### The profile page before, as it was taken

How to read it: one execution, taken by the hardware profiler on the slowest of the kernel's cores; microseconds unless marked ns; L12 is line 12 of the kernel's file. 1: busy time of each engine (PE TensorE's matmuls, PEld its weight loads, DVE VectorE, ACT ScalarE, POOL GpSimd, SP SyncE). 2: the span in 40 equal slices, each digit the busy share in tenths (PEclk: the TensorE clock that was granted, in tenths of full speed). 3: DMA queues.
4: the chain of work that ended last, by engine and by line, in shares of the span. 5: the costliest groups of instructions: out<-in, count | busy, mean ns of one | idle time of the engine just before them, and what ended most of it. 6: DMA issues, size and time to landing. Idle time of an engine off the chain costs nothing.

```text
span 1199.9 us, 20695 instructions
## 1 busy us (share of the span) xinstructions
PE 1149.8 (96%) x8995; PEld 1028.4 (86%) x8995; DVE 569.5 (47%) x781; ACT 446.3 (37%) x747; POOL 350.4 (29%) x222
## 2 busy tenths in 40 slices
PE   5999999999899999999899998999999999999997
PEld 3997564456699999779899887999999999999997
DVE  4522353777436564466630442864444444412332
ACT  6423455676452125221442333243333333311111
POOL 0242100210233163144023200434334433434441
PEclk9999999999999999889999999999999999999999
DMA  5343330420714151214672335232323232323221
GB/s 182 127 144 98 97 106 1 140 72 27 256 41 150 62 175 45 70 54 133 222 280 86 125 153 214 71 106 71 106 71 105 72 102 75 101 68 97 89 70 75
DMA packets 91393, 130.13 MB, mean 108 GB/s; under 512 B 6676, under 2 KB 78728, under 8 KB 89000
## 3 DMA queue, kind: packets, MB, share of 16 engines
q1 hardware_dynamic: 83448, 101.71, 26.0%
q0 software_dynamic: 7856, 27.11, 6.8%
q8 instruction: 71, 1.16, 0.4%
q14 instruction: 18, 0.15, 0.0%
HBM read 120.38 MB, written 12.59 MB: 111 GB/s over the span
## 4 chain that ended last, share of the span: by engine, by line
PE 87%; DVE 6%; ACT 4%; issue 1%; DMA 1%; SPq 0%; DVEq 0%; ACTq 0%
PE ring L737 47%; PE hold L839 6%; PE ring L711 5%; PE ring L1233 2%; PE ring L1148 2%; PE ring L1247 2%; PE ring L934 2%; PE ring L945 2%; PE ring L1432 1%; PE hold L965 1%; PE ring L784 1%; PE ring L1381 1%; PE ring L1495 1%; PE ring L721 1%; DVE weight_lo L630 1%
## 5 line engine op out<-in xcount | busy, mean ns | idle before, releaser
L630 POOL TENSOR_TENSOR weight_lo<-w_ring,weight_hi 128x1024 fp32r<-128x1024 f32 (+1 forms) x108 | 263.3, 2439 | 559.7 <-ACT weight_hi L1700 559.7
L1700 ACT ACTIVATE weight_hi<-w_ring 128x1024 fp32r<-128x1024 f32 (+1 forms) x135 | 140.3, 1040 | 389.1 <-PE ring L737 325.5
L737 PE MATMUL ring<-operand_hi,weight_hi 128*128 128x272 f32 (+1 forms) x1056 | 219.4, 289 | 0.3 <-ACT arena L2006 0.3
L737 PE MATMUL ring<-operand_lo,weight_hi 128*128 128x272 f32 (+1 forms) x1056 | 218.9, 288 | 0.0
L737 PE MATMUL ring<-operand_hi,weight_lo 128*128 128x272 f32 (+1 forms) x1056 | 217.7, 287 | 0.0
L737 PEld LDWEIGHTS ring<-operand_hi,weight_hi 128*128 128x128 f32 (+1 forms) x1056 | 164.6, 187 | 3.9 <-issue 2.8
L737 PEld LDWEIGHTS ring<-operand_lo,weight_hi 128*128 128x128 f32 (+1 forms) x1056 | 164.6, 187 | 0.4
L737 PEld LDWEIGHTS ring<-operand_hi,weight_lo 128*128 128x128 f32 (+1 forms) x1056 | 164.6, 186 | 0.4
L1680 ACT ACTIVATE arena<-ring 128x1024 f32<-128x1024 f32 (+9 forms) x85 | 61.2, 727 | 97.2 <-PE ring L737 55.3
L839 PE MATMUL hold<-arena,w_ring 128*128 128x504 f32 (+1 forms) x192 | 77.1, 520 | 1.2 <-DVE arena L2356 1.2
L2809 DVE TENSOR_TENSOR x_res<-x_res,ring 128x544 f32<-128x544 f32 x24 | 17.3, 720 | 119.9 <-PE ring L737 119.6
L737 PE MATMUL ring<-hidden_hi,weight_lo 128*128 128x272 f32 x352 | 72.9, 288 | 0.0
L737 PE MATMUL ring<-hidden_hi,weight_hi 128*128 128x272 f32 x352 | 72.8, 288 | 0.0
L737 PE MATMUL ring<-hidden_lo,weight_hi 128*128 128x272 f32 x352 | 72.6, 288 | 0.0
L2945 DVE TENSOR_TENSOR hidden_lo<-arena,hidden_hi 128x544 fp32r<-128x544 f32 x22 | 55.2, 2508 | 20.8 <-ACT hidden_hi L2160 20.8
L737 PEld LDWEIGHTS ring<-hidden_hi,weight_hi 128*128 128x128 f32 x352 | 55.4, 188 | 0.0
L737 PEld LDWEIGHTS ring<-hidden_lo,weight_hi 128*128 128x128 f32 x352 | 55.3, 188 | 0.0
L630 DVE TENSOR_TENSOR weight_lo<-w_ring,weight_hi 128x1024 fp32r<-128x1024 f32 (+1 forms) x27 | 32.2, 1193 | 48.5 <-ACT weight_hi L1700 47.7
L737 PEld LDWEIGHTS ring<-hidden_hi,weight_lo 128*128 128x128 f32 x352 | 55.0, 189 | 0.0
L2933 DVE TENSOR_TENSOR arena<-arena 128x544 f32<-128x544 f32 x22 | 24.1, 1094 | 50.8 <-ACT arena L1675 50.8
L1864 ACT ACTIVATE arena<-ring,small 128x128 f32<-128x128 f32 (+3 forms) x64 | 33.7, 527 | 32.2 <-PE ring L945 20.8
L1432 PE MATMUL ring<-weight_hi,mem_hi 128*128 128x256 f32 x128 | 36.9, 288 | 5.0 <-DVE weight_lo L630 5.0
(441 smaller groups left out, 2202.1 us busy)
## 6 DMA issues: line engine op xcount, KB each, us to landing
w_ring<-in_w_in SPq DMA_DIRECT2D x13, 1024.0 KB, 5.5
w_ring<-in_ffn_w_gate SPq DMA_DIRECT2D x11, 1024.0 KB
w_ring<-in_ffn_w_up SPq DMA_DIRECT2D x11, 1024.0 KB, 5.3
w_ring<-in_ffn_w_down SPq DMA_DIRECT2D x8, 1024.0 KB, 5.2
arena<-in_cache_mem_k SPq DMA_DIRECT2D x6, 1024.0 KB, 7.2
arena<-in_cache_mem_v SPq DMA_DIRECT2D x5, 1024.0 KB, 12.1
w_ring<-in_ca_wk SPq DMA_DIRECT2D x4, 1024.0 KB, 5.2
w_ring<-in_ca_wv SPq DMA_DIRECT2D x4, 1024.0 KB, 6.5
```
- - - -
## Task to carry out
Could you state how many lines above include the word "mean"? Reply with that number alone.

## Output for this task
3